Work to complete — For the material that follows, return exactly the lines from the one with "- Rival C: In" through the one with "Follow-up runs that", both ends included.

Material to process —
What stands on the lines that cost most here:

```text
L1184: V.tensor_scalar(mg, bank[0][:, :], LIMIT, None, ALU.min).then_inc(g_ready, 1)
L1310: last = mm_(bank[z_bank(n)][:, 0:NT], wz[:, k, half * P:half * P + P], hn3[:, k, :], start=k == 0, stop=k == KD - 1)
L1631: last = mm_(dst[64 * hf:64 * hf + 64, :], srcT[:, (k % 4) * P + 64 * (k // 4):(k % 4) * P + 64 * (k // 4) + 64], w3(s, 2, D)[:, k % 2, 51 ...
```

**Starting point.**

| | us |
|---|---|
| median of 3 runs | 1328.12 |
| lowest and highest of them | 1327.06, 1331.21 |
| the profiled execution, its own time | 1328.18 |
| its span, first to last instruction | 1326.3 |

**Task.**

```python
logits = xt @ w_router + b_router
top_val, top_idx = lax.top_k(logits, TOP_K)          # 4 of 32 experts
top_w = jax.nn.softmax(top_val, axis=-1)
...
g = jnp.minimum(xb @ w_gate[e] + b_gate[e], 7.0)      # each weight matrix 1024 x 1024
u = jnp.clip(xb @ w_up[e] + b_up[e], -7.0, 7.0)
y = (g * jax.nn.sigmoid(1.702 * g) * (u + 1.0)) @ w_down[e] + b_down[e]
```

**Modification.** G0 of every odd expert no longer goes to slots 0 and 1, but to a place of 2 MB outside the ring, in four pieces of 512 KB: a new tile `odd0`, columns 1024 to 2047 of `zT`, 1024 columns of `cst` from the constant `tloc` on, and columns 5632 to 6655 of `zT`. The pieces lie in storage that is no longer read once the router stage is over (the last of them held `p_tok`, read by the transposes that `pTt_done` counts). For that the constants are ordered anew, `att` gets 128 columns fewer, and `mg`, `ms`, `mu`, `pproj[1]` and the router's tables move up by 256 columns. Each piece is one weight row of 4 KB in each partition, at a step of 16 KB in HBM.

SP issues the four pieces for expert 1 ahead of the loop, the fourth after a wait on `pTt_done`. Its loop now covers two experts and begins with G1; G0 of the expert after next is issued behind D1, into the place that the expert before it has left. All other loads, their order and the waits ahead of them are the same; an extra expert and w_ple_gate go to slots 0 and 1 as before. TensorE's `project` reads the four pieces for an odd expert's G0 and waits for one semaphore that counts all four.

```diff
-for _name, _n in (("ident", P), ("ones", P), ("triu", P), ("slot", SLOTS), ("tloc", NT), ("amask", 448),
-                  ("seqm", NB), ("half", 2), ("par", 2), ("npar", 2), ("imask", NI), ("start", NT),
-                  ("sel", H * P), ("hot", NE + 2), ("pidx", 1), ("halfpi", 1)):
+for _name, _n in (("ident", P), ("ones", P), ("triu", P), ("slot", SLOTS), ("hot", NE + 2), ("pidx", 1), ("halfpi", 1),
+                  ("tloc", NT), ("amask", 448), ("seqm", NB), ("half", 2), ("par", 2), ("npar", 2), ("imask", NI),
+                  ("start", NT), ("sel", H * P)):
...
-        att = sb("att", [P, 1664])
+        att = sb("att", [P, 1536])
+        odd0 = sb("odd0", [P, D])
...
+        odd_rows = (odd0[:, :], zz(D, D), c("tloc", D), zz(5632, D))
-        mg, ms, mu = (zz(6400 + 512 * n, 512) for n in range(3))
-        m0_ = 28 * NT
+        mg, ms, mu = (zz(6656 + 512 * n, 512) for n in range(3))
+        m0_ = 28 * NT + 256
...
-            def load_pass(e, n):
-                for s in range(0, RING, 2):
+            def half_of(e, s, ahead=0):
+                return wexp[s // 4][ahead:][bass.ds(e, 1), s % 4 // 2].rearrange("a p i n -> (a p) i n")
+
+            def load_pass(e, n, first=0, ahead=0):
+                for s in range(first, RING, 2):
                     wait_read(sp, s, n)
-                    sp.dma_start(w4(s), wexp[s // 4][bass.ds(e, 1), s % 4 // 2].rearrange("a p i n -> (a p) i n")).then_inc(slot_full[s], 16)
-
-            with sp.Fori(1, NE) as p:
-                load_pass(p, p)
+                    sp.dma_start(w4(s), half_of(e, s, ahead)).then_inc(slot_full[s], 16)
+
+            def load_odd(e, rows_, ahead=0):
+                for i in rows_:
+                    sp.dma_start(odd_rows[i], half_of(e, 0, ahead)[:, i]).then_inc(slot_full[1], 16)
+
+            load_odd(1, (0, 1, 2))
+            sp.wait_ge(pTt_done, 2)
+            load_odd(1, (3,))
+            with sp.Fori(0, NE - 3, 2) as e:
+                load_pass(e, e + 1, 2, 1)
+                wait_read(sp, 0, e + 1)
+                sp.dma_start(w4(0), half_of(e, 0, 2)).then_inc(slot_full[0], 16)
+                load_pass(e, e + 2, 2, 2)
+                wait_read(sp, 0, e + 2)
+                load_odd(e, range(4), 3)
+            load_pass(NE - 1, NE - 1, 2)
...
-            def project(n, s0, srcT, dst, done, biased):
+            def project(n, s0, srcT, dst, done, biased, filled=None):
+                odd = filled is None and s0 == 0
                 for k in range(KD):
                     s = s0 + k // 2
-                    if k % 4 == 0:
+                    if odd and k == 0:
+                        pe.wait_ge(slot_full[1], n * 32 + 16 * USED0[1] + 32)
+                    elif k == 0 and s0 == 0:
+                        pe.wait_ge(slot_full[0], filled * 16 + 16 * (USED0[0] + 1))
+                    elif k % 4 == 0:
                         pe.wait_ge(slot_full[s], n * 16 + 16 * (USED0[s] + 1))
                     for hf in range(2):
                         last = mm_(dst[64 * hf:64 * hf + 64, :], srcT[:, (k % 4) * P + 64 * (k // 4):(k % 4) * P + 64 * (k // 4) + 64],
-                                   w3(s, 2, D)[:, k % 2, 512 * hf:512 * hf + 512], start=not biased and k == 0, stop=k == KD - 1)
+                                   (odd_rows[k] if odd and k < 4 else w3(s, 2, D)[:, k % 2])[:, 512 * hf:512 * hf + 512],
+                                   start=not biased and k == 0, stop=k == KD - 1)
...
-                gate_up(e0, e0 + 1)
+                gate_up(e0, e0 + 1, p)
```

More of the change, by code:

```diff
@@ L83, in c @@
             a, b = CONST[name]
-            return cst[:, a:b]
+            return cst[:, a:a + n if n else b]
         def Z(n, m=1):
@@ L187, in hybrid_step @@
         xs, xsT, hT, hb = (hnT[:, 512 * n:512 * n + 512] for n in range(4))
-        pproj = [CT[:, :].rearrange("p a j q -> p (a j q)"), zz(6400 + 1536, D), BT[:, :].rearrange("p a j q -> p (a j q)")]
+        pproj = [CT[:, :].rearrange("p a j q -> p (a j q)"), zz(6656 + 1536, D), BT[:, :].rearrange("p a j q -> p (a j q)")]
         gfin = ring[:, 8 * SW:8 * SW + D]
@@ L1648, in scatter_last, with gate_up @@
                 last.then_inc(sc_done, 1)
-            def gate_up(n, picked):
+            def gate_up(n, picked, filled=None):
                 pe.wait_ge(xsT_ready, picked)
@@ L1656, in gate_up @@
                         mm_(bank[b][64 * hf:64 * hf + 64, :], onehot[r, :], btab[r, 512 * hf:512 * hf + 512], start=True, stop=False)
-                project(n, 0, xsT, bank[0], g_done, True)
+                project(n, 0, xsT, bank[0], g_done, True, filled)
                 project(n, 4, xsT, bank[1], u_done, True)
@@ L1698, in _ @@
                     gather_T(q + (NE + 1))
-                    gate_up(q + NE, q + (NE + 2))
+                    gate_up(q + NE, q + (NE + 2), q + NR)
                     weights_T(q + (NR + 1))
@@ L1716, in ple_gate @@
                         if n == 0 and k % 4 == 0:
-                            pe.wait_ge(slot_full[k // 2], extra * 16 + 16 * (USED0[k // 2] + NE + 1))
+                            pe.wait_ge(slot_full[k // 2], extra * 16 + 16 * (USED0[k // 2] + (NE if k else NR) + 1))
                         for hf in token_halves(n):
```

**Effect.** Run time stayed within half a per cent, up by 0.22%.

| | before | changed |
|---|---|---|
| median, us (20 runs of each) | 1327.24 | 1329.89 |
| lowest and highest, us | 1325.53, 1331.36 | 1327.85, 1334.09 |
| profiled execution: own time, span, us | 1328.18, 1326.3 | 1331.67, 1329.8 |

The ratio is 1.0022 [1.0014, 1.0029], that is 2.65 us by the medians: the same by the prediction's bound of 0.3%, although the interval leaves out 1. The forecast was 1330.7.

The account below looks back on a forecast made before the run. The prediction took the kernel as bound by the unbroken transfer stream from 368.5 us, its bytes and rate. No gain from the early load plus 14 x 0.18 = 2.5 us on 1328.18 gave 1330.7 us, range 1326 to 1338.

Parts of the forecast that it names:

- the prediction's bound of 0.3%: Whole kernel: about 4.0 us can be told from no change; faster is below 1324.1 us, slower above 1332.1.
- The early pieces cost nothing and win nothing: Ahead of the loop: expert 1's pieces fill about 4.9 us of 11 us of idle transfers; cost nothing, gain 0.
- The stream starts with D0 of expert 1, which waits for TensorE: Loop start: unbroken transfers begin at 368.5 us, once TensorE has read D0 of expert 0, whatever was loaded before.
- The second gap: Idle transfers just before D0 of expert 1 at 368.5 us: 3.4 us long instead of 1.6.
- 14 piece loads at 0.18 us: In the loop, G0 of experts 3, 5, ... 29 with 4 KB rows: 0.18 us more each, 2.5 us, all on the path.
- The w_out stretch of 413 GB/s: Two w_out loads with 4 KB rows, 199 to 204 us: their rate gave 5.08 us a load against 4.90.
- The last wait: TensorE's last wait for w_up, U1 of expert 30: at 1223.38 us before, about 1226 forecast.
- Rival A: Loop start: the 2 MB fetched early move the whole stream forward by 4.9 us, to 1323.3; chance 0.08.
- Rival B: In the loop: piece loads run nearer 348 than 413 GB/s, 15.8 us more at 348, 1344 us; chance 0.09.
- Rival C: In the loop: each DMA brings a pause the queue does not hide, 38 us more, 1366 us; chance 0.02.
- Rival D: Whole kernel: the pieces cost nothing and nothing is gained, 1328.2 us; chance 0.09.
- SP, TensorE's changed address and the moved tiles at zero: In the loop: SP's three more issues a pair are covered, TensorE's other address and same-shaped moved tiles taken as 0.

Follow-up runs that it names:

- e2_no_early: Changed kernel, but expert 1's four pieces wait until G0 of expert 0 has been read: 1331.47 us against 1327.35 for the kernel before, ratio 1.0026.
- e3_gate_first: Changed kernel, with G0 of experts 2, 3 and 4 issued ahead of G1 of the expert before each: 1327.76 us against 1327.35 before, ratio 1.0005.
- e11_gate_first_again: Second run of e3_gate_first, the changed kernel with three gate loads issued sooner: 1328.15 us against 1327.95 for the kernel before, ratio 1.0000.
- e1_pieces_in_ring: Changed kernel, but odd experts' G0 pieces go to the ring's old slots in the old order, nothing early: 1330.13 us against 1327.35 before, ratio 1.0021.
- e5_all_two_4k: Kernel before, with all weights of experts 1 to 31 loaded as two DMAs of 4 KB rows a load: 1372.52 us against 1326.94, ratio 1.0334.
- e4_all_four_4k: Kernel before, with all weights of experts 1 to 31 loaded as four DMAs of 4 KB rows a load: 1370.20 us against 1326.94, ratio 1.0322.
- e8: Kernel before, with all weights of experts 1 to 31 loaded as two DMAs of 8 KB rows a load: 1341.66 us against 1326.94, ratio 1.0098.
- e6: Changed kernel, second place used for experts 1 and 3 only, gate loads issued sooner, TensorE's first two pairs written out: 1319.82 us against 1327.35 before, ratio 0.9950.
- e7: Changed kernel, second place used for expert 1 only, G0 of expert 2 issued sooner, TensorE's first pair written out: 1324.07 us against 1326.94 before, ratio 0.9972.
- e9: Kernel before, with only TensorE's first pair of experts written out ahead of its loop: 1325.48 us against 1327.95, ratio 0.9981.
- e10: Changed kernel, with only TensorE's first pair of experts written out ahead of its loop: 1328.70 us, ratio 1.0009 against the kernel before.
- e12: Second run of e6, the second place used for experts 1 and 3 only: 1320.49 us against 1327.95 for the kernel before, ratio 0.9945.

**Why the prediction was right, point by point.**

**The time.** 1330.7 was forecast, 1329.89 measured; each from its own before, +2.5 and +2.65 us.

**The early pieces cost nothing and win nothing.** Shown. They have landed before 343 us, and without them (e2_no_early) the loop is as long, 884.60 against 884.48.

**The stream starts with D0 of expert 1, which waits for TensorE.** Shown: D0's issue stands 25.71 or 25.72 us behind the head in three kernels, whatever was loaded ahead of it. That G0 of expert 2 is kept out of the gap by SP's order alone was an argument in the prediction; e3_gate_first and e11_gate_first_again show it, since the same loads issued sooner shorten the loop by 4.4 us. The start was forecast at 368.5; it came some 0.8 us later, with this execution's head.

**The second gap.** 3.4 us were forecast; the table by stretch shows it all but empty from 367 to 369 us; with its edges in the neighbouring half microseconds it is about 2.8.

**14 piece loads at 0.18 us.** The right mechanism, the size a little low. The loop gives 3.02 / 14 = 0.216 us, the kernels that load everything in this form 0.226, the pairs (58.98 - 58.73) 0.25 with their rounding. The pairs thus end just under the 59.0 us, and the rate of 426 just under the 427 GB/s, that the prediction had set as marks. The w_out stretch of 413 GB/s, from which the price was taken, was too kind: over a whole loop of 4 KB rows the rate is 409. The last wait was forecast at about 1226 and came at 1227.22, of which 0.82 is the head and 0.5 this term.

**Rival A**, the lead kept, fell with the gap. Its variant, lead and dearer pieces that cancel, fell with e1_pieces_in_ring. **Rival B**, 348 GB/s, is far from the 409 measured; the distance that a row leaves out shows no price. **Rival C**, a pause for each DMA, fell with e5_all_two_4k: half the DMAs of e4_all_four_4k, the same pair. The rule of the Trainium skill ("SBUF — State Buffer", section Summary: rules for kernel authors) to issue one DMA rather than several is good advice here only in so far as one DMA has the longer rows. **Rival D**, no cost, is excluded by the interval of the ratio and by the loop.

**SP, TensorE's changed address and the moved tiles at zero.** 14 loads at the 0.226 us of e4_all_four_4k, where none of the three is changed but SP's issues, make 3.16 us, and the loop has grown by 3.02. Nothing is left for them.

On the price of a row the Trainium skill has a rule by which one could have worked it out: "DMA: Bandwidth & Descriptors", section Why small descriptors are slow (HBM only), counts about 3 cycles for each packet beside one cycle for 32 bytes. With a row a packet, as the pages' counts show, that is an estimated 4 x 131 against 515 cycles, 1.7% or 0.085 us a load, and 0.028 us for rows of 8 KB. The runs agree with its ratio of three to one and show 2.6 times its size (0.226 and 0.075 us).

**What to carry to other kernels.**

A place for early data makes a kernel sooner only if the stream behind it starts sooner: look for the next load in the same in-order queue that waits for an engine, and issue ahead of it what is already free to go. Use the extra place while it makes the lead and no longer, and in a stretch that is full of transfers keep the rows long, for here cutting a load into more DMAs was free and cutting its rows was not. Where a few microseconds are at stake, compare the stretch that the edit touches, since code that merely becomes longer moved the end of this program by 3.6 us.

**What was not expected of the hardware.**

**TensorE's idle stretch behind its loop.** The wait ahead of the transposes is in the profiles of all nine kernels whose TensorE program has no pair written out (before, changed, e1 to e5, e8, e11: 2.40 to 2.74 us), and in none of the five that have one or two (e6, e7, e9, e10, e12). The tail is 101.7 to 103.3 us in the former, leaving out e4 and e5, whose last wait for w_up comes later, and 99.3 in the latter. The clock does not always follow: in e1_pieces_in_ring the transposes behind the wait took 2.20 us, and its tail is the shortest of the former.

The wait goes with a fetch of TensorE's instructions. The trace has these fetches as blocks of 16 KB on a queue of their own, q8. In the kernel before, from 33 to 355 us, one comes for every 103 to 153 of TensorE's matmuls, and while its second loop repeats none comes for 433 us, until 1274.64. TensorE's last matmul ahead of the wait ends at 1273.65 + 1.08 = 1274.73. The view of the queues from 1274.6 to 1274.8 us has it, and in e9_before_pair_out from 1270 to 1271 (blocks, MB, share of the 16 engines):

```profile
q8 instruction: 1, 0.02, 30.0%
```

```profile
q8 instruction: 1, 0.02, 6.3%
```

Answer to this exercise —
- Rival C: In the loop: each DMA brings a pause the queue does not hide, 38 us more, 1366 us; chance 0.02.
- Rival D: Whole kernel: the pieces cost nothing and nothing is gained, 1328.2 us; chance 0.09.
- SP, TensorE's changed address and the moved tiles at zero: In the loop: SP's three more issues a pair are covered, TensorE's other address and same-shaped moved tiles taken as 0.

Follow-up runs that it names:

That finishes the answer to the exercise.